Collection entries:
"""

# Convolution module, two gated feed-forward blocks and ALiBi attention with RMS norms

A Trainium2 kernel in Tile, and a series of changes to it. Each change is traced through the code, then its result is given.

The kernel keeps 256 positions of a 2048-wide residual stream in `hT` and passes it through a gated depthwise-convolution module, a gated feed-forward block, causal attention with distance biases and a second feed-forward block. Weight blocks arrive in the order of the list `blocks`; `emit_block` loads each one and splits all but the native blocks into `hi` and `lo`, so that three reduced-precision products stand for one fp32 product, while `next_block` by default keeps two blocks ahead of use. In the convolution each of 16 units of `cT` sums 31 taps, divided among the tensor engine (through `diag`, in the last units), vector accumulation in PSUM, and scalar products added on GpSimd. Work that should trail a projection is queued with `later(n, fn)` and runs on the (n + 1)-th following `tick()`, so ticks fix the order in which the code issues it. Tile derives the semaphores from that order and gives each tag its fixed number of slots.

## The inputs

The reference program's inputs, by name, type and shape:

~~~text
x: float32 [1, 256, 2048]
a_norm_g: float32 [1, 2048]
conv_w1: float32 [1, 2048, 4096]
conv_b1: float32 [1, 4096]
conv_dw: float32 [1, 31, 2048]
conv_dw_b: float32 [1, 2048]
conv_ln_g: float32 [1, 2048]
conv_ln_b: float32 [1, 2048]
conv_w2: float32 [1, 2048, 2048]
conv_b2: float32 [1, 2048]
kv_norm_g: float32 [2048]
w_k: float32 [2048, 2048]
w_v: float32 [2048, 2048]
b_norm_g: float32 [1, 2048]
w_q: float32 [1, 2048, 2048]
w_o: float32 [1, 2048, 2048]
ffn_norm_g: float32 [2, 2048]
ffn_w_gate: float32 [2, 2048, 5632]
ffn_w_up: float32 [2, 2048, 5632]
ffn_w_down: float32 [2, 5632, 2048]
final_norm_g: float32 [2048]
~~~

"""

Work item ▸ Whenever a line in the data holds "module", copy that line.

Response below ▸
# Convolution module, two gated feed-forward blocks and ALiBi attention with RMS norms
The kernel keeps 256 positions of a 2048-wide residual stream in `hT` and passes it through a gated depthwise-convolution module, a gated feed-forward block, causal attention with distance biases and a second feed-forward block. Weight blocks arrive in the order of the list `blocks`; `emit_block` loads each one and splits all but the native blocks into `hi` and `lo`, so that three reduced-precision products stand for one fp32 product, while `next_block` by default keeps two blocks ahead of use. In the convolution each of 16 units of `cT` sums 31 taps, divided among the tensor engine (through `diag`, in the last units), vector accumulation in PSUM, and scalar products added on GpSimd. Work that should trail a projection is queued with `later(n, fn)` and runs on the (n + 1)-th following `tick()`, so ticks fix the order in which the code issues it. Tile derives the semaphores from that order and gives each tag its fixed number of slots.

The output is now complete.